Data records
■ ■ ■ ■

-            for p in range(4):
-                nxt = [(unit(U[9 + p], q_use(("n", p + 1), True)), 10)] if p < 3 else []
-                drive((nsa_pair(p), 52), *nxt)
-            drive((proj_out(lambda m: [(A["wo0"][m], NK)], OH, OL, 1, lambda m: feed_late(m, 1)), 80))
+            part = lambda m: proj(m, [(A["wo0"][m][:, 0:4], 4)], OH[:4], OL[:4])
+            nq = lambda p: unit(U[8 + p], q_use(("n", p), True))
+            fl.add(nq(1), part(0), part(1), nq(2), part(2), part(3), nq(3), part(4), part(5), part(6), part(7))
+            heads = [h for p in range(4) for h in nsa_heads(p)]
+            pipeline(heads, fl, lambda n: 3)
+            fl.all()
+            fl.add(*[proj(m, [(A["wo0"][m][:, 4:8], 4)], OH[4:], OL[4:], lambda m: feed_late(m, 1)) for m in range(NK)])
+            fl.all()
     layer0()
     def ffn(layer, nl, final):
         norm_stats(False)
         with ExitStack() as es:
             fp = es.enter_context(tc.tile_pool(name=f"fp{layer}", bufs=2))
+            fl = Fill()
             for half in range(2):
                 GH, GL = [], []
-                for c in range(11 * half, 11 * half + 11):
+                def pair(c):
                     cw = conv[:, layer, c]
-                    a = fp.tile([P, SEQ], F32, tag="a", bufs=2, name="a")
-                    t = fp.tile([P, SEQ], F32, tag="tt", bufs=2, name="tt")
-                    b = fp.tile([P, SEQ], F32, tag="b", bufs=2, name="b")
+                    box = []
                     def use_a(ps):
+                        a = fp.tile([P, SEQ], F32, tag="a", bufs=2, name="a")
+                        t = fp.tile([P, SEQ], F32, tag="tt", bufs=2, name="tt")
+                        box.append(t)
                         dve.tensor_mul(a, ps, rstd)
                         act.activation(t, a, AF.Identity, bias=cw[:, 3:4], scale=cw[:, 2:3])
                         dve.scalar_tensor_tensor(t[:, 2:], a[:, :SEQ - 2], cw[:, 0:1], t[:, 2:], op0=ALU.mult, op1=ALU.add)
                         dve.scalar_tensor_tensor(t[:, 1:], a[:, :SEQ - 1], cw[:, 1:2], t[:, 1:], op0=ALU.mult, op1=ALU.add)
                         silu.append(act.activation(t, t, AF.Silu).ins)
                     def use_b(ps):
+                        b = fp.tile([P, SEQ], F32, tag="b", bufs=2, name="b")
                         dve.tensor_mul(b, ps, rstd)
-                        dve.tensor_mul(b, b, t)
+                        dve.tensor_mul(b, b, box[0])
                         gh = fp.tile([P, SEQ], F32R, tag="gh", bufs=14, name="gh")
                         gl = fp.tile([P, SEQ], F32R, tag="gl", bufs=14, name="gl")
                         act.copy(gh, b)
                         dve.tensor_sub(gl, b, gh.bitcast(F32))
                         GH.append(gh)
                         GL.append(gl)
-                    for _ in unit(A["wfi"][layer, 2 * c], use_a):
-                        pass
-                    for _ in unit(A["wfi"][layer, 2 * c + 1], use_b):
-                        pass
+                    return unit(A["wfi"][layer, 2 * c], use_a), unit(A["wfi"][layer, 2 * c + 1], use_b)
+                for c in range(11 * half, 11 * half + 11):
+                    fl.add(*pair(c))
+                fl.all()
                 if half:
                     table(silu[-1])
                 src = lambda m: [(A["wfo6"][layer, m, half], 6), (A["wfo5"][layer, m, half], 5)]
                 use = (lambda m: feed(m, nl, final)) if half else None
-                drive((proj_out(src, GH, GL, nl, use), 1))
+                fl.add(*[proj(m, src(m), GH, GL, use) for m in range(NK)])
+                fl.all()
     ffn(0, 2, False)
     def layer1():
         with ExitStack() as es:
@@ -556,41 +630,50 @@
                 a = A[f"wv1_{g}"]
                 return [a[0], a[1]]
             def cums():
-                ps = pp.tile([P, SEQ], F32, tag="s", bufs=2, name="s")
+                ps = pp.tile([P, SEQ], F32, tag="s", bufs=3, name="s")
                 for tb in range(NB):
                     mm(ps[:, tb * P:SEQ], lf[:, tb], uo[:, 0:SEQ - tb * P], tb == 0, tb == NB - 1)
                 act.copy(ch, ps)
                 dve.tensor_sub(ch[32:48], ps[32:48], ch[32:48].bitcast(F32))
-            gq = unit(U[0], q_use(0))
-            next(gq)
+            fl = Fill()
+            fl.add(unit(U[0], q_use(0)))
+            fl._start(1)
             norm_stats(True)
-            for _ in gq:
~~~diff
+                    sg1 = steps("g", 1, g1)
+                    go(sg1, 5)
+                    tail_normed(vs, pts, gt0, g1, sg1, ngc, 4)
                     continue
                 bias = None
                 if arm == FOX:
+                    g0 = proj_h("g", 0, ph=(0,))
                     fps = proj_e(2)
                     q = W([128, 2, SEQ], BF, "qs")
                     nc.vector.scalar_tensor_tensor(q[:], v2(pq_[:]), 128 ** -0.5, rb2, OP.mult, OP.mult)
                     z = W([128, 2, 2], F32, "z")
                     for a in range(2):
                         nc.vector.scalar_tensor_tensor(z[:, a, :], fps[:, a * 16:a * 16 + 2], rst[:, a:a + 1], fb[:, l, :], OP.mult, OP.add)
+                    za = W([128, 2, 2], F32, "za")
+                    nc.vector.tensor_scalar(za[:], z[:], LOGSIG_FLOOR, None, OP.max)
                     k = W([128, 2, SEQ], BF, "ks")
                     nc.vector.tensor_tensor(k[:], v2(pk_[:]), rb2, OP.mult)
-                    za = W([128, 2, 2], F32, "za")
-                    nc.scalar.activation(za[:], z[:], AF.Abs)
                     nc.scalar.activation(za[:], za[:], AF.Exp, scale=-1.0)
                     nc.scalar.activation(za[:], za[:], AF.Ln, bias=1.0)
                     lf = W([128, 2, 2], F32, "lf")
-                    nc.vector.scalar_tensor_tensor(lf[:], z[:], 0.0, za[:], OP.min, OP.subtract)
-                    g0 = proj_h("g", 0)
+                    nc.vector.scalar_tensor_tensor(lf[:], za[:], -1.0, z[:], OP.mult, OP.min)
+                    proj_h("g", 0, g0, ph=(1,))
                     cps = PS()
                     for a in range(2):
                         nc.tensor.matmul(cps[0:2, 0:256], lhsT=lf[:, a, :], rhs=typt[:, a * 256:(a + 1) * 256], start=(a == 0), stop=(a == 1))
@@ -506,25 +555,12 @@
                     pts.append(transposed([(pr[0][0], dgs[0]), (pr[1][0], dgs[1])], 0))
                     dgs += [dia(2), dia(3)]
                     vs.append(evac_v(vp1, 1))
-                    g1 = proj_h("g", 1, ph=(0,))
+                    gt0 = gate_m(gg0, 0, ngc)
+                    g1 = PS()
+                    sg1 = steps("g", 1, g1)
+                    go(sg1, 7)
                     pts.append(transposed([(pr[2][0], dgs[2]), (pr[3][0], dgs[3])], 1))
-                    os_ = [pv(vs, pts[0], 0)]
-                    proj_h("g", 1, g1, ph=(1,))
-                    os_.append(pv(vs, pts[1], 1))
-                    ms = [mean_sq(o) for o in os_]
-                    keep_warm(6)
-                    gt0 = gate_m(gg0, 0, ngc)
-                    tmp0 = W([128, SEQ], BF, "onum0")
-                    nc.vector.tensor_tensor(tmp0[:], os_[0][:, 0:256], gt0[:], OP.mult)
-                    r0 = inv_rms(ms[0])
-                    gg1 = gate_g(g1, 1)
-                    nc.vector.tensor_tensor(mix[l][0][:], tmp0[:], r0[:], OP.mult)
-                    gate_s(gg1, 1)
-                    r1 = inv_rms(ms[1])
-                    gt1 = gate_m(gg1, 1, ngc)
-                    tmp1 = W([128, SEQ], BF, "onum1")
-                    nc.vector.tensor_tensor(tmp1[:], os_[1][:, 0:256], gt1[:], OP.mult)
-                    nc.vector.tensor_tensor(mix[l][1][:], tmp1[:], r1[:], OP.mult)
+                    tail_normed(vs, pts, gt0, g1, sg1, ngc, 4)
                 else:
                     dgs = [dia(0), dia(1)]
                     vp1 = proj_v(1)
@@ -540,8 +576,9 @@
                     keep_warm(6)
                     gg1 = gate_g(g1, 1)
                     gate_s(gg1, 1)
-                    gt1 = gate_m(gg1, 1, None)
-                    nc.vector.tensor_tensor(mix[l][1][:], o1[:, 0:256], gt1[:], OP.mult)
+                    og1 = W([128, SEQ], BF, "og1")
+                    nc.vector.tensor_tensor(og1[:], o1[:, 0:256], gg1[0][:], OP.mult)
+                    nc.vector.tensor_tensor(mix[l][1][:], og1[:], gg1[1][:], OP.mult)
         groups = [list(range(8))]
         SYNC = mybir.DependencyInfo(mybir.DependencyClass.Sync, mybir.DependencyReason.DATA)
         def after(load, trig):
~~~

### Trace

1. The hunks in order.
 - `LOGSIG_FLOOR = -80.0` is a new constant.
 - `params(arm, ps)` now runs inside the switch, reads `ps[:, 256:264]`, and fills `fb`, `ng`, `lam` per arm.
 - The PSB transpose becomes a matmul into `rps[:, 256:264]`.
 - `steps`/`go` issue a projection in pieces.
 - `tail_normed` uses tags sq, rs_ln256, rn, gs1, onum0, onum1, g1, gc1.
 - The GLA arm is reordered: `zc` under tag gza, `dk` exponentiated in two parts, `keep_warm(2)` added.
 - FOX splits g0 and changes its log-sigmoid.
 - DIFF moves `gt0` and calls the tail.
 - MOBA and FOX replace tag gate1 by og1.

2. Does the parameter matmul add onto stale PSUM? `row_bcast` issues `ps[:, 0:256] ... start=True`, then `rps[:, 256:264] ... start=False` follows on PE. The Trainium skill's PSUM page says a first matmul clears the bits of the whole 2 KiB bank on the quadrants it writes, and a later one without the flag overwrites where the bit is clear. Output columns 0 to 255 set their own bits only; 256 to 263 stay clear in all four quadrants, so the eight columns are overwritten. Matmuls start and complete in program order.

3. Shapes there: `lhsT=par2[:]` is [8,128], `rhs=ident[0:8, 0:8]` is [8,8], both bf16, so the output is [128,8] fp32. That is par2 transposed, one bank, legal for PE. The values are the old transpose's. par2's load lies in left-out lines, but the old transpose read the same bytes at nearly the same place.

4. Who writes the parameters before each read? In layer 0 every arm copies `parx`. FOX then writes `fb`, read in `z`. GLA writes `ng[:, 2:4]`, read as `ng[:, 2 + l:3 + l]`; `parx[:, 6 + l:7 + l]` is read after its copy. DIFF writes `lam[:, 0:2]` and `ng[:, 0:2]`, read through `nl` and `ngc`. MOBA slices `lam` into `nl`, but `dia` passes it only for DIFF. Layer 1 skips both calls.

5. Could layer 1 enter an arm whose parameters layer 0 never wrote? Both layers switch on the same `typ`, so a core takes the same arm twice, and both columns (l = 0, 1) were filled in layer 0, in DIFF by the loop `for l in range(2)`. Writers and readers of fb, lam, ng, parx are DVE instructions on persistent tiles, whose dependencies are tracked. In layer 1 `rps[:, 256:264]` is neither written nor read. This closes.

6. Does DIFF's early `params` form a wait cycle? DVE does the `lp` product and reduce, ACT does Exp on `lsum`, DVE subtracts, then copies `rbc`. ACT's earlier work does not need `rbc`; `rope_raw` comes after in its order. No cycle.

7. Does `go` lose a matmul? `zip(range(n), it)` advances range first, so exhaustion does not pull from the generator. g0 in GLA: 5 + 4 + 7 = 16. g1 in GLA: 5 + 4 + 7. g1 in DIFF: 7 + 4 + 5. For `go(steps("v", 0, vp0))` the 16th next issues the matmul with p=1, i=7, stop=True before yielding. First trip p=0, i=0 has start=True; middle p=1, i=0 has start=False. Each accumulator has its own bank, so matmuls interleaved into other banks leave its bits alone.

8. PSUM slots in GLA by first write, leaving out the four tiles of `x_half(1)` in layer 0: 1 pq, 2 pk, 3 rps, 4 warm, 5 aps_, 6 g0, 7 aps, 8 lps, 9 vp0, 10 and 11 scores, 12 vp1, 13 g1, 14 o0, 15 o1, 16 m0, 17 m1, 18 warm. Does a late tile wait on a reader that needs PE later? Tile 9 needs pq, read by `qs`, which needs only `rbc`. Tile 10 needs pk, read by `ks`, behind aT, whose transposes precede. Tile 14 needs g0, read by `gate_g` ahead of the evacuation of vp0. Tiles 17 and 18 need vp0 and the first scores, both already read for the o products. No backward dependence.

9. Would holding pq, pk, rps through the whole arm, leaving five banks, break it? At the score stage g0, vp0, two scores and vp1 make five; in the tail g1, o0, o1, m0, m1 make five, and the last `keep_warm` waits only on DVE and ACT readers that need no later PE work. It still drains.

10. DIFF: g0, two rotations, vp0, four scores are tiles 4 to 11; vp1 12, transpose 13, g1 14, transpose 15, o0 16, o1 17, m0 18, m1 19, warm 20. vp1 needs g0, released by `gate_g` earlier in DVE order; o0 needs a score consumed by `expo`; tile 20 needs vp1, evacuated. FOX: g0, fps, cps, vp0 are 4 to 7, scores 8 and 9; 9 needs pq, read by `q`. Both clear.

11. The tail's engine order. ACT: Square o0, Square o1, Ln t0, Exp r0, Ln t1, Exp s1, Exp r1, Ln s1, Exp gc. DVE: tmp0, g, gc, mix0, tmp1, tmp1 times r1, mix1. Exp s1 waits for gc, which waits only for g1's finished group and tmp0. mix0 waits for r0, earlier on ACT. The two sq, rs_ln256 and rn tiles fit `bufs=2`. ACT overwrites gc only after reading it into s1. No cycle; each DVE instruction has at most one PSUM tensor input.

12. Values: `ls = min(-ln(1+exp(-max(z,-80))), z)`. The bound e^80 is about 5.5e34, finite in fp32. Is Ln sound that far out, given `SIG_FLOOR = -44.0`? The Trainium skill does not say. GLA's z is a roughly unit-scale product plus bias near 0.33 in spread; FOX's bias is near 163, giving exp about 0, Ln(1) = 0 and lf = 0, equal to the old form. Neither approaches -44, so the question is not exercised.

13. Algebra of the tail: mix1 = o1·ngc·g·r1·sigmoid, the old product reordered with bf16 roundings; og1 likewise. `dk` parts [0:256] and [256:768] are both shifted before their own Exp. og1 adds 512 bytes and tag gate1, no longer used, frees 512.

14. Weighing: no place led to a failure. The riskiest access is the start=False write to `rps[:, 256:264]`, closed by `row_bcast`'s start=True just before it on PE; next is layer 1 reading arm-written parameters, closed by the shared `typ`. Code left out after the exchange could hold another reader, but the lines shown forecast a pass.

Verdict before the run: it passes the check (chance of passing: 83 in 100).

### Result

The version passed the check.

■ ■ ■ ■

WORK TO COMPLETE — Search the entries for "parts" and copy out each line that has it.

THE ANSWER —
 - The GLA arm is reordered: `zc` under tag gza, `dk` exponentiated in two parts, `keep_warm(2)` added.
13. Algebra of the tail: mix1 = o1·ngc·g·r1·sigmoid, the old product reordered with bf16 roundings; og1 likewise. `dk` parts [0:256] and [256:768] are both shifted before their own Exp. og1 adds 512 bytes and tag gate1, no longer used, frees 512.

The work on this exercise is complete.